[Records drawn from a dataset]
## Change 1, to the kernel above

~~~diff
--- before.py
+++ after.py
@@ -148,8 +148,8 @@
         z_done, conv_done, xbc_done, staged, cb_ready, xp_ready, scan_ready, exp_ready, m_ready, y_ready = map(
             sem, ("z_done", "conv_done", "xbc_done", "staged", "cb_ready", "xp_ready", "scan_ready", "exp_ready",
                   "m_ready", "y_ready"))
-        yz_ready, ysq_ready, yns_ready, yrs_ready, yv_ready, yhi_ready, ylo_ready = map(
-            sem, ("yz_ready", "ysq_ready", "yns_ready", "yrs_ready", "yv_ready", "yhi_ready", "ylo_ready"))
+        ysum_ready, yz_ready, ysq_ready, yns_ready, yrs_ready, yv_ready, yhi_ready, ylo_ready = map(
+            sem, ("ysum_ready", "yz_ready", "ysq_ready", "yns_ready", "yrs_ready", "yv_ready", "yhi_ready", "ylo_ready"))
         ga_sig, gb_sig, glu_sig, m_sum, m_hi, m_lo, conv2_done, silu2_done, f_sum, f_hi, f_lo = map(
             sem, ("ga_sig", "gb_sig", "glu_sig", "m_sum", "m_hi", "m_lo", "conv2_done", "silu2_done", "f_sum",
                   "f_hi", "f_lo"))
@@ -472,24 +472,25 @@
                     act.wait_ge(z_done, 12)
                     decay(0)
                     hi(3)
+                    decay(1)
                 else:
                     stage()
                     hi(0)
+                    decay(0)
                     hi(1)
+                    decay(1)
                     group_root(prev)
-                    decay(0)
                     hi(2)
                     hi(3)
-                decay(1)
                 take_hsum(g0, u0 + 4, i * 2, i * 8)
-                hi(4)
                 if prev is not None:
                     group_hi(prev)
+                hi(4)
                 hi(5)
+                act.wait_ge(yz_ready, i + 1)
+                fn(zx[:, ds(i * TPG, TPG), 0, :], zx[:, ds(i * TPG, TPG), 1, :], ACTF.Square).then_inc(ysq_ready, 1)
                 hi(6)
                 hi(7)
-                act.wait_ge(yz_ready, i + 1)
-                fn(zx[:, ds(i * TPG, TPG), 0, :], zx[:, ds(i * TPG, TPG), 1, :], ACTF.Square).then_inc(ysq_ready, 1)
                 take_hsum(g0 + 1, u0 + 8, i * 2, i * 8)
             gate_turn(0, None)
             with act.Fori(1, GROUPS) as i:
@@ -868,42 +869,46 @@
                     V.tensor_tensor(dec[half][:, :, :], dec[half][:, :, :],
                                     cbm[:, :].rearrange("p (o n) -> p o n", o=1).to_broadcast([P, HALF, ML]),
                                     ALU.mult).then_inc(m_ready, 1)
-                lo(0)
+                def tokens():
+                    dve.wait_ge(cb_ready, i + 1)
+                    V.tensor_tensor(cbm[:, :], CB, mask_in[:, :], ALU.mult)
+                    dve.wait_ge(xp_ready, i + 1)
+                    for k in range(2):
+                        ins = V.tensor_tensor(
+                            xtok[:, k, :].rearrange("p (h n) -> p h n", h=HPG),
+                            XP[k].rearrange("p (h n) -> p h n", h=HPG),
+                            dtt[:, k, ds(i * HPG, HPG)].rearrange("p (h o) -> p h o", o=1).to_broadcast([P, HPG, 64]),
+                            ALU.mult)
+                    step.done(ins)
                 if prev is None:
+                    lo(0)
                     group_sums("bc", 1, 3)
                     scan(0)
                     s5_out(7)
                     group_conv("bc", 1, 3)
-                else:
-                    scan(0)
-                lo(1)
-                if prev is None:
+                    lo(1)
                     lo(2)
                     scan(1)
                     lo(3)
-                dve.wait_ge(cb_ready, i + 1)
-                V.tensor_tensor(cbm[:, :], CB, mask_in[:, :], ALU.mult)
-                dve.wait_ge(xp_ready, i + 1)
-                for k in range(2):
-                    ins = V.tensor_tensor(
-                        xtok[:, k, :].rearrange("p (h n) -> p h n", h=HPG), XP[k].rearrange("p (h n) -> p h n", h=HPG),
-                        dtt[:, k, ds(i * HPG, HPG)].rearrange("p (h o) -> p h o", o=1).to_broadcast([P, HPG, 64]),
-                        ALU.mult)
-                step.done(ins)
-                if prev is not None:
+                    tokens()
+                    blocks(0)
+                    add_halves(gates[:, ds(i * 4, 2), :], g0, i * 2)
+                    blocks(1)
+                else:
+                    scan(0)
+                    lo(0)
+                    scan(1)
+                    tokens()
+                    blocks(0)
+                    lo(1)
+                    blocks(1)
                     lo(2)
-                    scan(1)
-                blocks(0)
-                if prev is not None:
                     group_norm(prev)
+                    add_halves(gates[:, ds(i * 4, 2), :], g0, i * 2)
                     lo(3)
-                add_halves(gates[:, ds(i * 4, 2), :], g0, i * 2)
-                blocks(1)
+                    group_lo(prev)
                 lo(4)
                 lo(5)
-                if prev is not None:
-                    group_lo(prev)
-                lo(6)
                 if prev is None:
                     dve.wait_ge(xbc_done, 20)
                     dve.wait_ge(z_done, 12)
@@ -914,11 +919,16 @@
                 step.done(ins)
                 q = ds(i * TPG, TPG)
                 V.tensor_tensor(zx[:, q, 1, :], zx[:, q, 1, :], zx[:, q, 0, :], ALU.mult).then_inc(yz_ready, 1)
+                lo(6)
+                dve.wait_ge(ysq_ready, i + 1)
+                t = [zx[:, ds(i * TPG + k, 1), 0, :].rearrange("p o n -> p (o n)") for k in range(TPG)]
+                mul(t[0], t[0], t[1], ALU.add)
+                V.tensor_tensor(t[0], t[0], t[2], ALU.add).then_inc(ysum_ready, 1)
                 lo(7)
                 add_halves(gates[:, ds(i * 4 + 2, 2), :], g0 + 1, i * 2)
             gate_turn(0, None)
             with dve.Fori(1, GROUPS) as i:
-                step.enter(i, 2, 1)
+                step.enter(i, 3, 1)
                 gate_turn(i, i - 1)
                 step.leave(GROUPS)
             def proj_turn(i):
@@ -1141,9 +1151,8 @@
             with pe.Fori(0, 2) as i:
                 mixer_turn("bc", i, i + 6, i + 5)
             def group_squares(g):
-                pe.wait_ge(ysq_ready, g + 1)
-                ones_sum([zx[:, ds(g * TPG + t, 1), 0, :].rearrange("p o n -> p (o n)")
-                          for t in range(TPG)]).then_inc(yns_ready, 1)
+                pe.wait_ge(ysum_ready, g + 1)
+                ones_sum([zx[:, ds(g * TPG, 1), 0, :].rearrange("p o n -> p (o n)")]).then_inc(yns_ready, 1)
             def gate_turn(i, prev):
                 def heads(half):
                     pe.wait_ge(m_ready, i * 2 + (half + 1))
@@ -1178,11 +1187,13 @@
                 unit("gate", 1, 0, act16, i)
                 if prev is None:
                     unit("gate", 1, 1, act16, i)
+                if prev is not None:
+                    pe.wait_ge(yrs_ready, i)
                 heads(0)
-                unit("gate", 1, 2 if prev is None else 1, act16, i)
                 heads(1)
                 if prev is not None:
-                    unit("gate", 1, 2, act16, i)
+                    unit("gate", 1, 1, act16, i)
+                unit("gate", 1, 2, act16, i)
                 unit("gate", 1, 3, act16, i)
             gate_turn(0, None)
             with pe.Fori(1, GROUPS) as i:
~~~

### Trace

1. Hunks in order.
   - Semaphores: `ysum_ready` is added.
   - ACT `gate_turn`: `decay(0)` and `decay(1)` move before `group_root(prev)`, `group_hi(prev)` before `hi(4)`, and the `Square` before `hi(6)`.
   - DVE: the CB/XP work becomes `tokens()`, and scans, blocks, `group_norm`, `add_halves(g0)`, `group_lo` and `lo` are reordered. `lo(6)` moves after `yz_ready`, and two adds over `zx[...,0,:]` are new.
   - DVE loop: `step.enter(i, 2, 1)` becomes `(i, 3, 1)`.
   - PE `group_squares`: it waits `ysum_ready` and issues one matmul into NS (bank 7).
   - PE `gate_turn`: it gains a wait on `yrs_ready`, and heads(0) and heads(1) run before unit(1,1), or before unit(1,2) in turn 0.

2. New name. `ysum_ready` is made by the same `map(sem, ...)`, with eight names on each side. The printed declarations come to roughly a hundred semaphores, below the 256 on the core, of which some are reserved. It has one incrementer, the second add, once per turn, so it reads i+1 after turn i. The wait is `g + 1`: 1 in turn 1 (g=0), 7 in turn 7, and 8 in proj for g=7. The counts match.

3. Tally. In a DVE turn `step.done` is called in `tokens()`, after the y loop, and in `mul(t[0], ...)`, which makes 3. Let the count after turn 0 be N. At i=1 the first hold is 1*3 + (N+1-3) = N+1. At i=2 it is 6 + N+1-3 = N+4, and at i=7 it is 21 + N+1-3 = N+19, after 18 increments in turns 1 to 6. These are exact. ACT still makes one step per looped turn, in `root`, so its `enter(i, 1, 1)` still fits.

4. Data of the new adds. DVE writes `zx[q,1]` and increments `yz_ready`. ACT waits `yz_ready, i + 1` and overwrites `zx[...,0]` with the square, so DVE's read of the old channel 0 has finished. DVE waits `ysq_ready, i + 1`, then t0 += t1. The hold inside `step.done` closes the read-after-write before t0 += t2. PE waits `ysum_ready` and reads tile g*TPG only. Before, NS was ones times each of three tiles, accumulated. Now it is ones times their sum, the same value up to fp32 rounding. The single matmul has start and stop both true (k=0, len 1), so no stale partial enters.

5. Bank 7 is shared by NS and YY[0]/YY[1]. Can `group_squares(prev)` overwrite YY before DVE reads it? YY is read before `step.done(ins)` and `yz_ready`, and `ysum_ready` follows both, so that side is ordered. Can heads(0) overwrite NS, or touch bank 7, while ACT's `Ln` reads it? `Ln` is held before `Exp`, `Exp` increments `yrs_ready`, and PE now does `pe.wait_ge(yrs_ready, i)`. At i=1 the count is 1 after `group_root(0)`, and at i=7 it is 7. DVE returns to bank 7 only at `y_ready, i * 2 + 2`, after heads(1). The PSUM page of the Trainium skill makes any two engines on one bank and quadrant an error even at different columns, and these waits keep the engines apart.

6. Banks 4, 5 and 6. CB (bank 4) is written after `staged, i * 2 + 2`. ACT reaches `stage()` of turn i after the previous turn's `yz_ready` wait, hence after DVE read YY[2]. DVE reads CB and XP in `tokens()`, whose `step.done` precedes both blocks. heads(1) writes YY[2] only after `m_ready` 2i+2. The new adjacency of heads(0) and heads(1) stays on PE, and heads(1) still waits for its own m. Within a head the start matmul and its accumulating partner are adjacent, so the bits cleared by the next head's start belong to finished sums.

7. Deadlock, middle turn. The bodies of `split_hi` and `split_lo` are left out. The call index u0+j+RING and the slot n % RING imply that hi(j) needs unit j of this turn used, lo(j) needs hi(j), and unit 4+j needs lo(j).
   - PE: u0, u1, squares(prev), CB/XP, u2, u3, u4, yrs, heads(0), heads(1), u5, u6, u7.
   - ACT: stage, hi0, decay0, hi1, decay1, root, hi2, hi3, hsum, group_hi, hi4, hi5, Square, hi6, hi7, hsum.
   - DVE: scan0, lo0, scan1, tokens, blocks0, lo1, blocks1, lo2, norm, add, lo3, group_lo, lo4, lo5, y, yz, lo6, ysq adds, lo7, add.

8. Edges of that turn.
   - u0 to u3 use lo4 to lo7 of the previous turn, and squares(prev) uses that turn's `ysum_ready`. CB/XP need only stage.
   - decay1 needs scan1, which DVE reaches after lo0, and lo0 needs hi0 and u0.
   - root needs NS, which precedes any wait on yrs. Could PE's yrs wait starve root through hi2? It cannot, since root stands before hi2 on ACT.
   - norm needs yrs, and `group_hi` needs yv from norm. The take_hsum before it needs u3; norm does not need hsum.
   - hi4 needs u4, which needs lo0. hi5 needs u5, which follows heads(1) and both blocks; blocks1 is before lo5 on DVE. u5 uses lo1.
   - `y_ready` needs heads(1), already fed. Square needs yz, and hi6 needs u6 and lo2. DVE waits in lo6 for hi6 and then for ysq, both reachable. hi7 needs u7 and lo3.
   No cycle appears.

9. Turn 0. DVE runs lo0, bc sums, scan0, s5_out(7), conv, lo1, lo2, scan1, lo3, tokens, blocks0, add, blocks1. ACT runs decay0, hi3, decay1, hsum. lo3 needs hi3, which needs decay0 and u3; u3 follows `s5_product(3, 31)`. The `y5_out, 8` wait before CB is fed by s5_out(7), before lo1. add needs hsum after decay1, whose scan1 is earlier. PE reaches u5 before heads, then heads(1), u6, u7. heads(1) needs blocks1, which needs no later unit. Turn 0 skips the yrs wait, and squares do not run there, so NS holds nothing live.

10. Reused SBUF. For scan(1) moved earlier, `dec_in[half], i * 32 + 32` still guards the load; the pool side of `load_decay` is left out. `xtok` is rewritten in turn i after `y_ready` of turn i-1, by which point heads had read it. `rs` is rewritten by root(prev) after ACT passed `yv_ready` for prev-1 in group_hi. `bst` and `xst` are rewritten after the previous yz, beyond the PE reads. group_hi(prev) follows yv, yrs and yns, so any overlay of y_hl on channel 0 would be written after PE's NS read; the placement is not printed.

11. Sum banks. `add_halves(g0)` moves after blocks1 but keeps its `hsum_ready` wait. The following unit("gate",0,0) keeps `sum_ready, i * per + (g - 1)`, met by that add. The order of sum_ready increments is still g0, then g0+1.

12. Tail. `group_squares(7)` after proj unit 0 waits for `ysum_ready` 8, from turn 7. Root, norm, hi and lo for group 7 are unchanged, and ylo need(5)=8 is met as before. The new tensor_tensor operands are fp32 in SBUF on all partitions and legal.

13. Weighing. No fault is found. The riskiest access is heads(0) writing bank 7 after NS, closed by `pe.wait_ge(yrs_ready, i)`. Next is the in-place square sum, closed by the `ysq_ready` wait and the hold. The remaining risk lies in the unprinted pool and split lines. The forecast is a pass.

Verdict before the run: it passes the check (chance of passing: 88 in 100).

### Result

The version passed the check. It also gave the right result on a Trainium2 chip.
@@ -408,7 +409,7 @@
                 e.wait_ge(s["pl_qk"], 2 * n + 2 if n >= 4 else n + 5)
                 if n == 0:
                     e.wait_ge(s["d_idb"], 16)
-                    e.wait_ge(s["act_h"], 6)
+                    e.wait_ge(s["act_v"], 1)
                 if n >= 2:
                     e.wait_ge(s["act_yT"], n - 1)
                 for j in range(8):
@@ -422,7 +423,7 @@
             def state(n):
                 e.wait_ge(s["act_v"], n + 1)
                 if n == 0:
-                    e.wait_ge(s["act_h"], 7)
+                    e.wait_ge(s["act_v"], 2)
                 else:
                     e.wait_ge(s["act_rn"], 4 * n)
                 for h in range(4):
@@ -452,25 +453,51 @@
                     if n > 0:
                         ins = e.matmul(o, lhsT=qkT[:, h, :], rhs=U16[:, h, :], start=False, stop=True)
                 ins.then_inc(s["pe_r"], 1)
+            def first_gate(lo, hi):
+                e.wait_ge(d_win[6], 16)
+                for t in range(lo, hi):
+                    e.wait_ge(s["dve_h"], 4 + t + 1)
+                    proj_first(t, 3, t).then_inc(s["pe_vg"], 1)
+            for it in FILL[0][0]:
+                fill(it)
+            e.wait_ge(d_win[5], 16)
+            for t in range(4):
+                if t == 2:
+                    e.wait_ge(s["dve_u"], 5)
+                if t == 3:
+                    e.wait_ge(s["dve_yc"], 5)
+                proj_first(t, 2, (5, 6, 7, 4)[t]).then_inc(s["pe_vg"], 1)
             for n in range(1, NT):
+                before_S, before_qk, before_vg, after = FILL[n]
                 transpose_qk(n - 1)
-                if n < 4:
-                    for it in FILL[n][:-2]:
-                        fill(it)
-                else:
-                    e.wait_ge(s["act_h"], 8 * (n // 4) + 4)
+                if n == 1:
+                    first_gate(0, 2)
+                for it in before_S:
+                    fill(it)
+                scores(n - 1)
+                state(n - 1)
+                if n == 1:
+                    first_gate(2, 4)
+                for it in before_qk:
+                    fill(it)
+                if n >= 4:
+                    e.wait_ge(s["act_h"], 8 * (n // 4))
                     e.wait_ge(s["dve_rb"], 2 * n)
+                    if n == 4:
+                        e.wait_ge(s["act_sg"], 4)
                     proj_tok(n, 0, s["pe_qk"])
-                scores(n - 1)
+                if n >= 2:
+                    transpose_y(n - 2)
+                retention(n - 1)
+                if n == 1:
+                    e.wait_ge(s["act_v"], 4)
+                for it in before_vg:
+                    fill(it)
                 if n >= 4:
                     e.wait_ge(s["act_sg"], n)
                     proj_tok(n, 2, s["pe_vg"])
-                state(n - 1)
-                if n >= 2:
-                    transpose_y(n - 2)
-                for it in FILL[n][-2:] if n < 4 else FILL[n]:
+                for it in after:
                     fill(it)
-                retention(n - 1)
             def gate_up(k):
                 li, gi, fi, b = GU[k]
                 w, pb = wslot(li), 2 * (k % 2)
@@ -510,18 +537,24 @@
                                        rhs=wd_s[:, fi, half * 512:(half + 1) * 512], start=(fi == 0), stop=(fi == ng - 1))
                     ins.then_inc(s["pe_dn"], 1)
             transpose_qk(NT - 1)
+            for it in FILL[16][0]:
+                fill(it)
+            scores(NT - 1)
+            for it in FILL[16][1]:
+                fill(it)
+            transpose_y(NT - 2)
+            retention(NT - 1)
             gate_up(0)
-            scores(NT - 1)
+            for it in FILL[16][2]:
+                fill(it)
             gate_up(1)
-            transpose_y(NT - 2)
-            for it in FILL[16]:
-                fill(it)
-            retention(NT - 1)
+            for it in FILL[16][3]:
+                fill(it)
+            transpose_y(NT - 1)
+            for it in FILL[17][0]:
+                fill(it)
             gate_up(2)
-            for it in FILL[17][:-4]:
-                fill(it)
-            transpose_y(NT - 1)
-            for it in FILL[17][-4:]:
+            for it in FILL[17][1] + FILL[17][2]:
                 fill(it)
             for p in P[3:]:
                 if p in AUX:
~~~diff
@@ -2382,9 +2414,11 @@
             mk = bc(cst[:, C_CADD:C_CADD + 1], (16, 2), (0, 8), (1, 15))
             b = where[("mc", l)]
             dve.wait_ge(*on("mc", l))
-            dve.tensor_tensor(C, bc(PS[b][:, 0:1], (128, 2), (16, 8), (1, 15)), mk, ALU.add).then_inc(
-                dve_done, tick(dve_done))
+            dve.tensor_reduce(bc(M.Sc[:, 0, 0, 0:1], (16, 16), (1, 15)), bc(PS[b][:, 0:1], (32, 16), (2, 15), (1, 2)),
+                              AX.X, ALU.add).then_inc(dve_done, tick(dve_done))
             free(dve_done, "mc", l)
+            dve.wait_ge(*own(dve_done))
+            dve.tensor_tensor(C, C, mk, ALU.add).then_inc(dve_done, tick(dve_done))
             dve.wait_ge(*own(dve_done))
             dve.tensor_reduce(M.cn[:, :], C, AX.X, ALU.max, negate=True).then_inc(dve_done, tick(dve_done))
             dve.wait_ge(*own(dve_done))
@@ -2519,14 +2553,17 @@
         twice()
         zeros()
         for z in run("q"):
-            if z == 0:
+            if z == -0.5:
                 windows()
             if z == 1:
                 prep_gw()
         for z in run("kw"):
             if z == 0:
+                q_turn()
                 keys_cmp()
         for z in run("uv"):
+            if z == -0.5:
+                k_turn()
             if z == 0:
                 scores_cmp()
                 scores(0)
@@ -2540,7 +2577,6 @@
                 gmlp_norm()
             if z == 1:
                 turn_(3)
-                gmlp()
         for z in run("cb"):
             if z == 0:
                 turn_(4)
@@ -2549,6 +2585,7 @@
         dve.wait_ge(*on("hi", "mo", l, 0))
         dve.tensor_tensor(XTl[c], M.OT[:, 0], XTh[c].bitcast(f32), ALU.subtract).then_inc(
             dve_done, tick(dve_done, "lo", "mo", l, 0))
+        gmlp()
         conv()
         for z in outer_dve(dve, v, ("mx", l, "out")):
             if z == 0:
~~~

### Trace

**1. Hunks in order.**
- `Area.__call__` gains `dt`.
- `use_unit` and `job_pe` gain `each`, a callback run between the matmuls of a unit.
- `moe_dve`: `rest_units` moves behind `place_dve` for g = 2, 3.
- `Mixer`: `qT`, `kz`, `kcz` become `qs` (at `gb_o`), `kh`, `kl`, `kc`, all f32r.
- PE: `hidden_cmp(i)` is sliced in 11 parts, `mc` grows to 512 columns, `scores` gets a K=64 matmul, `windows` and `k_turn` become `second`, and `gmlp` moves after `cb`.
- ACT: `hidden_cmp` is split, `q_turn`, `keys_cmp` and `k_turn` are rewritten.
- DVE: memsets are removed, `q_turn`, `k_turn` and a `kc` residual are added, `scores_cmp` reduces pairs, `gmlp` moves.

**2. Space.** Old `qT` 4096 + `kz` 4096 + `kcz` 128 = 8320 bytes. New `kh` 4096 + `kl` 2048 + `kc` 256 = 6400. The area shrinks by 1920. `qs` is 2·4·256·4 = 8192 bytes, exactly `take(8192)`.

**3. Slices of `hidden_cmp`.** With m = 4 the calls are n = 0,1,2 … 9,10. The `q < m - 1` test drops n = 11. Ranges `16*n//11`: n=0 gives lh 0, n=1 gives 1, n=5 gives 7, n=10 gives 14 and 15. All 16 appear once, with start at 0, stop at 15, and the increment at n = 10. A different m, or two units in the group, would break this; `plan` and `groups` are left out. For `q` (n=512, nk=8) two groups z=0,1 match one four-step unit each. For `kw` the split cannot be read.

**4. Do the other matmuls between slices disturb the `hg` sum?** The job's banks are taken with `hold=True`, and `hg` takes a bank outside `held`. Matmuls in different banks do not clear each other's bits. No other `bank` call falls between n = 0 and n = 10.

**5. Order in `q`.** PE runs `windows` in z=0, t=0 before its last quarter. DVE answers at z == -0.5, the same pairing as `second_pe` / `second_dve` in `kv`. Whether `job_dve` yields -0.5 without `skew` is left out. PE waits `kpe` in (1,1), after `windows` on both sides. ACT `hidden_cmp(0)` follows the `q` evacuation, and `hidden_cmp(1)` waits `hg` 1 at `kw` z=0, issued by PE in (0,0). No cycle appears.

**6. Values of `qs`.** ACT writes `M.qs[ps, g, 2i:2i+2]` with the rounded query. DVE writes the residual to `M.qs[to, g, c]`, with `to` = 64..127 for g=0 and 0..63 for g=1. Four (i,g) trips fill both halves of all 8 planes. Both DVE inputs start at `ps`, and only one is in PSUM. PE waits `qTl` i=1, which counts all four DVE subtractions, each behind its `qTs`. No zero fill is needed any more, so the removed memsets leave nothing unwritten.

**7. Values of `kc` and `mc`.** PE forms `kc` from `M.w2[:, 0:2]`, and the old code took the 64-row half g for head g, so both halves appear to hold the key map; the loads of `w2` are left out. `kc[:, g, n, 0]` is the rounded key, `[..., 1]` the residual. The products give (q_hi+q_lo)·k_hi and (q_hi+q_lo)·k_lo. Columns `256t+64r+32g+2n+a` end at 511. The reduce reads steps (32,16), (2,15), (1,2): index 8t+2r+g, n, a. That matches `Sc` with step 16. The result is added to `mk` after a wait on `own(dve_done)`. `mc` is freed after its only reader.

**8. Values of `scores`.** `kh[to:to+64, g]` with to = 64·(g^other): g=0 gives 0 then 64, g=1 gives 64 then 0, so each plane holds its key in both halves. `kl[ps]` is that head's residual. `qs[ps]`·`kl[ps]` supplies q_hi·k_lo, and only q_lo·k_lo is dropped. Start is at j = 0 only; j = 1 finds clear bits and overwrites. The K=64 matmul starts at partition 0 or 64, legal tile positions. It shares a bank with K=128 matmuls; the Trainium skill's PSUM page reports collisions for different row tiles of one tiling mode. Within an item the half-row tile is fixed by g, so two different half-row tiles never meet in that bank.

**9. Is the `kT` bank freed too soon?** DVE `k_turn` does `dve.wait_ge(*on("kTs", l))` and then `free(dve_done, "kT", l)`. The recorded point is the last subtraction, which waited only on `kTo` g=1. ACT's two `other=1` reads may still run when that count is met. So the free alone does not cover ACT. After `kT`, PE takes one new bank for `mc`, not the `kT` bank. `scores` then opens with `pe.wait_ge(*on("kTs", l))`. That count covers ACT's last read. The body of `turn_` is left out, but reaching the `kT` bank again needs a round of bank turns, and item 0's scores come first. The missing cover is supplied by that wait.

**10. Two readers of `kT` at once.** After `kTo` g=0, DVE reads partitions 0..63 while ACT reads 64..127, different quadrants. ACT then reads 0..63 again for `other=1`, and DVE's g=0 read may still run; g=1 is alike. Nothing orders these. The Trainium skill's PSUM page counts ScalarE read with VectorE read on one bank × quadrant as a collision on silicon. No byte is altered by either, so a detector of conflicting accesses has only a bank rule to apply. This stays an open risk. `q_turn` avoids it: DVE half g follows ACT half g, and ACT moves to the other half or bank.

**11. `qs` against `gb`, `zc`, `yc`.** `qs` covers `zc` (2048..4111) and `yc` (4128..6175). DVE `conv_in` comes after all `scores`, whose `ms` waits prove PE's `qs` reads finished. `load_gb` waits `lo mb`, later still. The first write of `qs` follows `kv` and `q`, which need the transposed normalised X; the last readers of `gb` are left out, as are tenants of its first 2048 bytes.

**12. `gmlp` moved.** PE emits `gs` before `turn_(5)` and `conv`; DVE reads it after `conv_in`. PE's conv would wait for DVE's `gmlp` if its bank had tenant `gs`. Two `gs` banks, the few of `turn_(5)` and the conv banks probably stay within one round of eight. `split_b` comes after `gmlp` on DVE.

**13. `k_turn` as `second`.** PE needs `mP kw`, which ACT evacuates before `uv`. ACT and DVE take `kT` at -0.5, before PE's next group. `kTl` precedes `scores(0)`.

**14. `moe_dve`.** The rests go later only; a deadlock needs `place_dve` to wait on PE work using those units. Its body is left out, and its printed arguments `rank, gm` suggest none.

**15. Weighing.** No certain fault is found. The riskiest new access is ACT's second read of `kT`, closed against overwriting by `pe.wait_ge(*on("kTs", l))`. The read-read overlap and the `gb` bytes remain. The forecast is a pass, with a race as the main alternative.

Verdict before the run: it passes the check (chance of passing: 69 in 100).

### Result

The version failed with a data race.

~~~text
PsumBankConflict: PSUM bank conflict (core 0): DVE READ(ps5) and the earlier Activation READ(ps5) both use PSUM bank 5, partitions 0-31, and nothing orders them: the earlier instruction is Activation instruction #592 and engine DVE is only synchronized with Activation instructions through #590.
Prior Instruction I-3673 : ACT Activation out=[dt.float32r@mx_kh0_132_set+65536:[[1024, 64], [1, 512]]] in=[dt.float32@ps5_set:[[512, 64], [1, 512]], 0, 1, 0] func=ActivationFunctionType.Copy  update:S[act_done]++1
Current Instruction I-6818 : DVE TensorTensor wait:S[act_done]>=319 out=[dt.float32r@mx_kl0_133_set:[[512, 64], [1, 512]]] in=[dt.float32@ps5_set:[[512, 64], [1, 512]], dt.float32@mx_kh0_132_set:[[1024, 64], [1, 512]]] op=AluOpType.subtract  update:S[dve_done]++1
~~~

* What is required:
Could you copy every line from the records that has "update" in it?

* Task solution:
Prior Instruction I-3673 : ACT Activation out=[dt.float32r@mx_kh0_132_set+65536:[[1024, 64], [1, 512]]] in=[dt.float32@ps5_set:[[512, 64], [1, 512]], 0, 1, 0] func=ActivationFunctionType.Copy  update:S[act_done]++1
Current Instruction I-6818 : DVE TensorTensor wait:S[act_done]>=319 out=[dt.float32r@mx_kl0_133_set:[[512, 64], [1, 512]]] in=[dt.float32@ps5_set:[[512, 64], [1, 512]], dt.float32@mx_kh0_132_set:[[1024, 64], [1, 512]]] op=AluOpType.subtract  update:S[dve_done]++1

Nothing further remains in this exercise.